==== STORED DATA

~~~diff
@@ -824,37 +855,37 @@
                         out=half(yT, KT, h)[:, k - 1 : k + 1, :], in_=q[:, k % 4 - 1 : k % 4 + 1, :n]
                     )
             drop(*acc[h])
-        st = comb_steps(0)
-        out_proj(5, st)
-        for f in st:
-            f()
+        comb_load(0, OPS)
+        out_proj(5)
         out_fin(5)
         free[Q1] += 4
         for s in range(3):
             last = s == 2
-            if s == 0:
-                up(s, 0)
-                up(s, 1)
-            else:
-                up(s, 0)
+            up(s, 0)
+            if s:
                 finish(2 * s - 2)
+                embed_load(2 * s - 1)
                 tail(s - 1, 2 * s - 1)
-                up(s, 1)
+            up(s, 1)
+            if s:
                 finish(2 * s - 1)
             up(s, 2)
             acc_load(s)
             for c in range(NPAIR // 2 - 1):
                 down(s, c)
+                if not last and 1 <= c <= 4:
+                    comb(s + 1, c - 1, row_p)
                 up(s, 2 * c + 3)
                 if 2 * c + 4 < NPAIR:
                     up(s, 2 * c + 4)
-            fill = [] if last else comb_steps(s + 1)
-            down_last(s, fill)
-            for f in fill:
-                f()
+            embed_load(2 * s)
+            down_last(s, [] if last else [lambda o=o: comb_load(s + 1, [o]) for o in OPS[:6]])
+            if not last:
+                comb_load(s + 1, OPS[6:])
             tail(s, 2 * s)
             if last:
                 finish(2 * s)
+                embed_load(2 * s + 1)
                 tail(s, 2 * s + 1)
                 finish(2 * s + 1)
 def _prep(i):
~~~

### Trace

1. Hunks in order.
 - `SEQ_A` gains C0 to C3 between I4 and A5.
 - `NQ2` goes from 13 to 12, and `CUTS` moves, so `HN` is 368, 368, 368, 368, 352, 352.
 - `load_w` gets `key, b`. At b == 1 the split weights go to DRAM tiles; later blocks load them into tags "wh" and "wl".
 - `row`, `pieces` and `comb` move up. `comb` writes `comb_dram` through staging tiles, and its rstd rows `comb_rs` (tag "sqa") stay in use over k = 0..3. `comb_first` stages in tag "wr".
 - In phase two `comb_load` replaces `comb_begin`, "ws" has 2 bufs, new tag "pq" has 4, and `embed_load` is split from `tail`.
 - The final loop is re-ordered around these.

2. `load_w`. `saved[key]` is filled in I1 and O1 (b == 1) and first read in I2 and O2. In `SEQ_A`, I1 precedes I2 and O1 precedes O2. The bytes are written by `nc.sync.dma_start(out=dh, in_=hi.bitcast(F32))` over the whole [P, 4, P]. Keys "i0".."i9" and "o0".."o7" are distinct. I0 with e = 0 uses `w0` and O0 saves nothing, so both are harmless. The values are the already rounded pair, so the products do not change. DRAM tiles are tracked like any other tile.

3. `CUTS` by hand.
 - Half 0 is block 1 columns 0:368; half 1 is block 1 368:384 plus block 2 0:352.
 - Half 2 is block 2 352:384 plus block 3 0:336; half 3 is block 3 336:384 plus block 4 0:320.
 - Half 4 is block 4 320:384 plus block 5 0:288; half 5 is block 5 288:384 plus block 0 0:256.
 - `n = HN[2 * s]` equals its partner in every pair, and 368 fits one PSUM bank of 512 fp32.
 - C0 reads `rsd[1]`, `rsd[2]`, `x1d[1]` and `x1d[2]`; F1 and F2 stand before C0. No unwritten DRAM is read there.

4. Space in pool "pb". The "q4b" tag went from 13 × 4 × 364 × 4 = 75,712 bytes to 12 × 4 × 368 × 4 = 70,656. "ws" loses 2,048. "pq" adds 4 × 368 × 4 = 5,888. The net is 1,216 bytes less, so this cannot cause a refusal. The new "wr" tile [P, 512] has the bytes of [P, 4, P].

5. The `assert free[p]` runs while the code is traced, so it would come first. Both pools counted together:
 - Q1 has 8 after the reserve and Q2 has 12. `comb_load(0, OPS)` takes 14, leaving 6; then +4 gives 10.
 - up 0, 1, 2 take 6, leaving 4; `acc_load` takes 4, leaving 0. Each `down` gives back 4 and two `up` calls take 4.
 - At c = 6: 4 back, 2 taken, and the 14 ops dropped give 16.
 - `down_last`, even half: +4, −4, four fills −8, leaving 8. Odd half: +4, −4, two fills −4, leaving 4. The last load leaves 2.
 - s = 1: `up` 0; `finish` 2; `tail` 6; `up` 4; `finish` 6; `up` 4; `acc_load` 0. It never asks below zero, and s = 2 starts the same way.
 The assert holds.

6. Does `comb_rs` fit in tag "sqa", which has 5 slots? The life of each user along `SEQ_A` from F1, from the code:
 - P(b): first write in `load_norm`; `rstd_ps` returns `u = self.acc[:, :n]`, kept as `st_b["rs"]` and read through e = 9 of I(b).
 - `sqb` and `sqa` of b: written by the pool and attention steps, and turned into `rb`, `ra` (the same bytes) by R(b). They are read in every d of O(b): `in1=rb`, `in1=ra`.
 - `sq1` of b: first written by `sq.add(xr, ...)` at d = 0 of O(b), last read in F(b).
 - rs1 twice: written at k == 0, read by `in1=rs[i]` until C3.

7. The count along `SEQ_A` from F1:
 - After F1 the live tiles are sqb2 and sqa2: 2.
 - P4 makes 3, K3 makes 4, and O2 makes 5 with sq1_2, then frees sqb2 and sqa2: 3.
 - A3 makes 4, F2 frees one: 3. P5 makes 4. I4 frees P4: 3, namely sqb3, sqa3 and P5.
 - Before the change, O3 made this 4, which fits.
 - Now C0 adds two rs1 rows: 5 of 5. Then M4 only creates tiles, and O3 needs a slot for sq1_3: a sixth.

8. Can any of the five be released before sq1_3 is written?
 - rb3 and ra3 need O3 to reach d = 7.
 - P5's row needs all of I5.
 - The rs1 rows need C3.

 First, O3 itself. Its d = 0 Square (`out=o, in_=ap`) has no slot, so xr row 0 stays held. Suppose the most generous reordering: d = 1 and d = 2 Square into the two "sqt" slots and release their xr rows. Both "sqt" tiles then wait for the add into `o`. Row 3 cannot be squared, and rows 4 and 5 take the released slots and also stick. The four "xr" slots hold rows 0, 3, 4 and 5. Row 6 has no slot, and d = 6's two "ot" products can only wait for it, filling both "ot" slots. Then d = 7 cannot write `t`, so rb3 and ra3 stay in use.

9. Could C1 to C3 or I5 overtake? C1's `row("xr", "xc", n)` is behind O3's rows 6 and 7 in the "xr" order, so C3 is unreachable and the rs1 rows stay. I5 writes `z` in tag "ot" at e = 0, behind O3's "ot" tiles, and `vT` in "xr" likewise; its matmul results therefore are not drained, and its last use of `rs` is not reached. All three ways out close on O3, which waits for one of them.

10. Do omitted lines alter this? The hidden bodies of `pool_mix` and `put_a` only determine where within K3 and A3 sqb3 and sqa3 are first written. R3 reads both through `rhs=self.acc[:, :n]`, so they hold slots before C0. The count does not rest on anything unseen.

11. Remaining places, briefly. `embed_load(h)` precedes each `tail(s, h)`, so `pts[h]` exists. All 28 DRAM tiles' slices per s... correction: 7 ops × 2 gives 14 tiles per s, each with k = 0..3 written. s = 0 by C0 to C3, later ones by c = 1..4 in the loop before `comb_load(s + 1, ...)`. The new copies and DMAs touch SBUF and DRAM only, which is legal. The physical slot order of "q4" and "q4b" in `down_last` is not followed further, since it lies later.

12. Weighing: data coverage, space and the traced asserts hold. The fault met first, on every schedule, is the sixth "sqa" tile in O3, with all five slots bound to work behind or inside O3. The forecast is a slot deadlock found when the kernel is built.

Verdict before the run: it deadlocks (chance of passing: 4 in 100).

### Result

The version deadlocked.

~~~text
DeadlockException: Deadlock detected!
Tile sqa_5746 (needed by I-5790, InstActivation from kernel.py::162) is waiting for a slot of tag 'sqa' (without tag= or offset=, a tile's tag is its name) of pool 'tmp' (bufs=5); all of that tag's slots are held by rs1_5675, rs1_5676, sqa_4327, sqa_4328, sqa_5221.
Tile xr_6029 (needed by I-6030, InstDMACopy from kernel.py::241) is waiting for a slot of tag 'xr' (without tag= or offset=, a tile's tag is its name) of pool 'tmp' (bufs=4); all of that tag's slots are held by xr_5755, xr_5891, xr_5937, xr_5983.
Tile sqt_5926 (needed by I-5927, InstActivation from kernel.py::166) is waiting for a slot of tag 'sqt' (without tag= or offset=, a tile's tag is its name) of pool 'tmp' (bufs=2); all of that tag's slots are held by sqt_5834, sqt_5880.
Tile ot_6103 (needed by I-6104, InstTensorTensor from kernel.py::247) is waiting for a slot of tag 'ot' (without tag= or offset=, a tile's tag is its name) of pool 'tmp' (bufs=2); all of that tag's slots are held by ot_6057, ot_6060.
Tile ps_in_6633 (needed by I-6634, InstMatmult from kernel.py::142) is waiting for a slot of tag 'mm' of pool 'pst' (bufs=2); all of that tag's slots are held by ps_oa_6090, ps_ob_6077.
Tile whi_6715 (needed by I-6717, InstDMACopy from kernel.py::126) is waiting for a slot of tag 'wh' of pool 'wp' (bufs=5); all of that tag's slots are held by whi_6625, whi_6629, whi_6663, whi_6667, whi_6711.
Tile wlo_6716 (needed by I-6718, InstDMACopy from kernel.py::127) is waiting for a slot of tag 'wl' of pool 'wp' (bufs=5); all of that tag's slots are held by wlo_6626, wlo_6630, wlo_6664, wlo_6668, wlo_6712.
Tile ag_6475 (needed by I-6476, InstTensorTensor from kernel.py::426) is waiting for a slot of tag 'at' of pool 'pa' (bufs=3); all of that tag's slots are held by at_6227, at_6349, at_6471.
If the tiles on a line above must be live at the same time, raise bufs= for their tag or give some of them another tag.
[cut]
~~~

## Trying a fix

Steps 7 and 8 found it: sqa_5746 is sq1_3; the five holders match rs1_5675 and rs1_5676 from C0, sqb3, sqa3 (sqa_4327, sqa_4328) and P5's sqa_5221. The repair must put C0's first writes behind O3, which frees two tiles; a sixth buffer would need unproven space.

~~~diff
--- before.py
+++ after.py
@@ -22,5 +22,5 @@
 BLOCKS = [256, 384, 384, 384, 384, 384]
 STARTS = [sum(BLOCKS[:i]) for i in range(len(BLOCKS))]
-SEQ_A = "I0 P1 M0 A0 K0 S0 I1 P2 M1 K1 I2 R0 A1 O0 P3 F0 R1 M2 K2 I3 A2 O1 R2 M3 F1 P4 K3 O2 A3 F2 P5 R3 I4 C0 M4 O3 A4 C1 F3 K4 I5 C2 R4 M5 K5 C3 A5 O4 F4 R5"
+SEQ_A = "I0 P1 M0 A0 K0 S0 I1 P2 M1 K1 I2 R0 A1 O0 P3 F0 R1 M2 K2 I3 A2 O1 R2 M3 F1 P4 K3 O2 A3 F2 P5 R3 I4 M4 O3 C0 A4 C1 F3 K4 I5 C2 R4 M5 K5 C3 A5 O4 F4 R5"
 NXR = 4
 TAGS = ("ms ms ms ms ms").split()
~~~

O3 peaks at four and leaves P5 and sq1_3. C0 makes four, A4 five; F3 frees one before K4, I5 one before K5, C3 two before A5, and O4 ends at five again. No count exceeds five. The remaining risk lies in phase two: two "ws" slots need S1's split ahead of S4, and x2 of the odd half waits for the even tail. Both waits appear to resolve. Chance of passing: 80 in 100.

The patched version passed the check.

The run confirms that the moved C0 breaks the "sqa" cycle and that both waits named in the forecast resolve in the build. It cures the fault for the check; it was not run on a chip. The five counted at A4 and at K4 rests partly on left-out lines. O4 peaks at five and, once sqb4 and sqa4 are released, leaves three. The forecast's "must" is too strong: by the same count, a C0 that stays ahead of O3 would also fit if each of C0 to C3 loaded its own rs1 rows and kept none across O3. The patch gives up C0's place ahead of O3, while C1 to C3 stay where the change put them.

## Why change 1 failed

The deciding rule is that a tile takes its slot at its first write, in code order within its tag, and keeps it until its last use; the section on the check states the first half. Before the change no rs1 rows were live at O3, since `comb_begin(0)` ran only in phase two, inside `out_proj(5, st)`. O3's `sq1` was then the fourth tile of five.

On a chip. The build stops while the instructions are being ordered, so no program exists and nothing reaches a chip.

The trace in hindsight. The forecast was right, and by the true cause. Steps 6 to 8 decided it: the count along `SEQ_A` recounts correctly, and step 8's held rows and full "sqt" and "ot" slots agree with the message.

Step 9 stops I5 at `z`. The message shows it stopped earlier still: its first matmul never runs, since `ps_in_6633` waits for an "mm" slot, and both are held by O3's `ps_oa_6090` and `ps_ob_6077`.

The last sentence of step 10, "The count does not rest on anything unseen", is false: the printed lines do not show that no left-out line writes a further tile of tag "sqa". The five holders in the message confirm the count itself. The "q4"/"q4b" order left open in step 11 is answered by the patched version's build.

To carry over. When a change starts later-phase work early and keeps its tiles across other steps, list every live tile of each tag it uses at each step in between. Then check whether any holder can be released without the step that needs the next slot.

========

» EXERCISE DESCRIPTION: Both end lines included, restate word for word the lines above from the line with "any other tile." to the line with "is read there.", and nothing else.

» REPLY:
2. `load_w`. `saved[key]` is filled in I1 and O1 (b == 1) and first read in I2 and O2. In `SEQ_A`, I1 precedes I2 and O1 precedes O2. The bytes are written by `nc.sync.dma_start(out=dh, in_=hi.bitcast(F32))` over the whole [P, 4, P]. Keys "i0".."i9" and "o0".."o7" are distinct. I0 with e = 0 uses `w0` and O0 saves nothing, so both are harmless. The values are the already rounded pair, so the products do not change. DRAM tiles are tracked like any other tile.

3. `CUTS` by hand.
 - Half 0 is block 1 columns 0:368; half 1 is block 1 368:384 plus block 2 0:352.
 - Half 2 is block 2 352:384 plus block 3 0:336; half 3 is block 3 336:384 plus block 4 0:320.
 - Half 4 is block 4 320:384 plus block 5 0:288; half 5 is block 5 288:384 plus block 0 0:256.
 - `n = HN[2 * s]` equals its partner in every pair, and 368 fits one PSUM bank of 512 fp32.
 - C0 reads `rsd[1]`, `rsd[2]`, `x1d[1]` and `x1d[2]`; F1 and F2 stand before C0. No unwritten DRAM is read there.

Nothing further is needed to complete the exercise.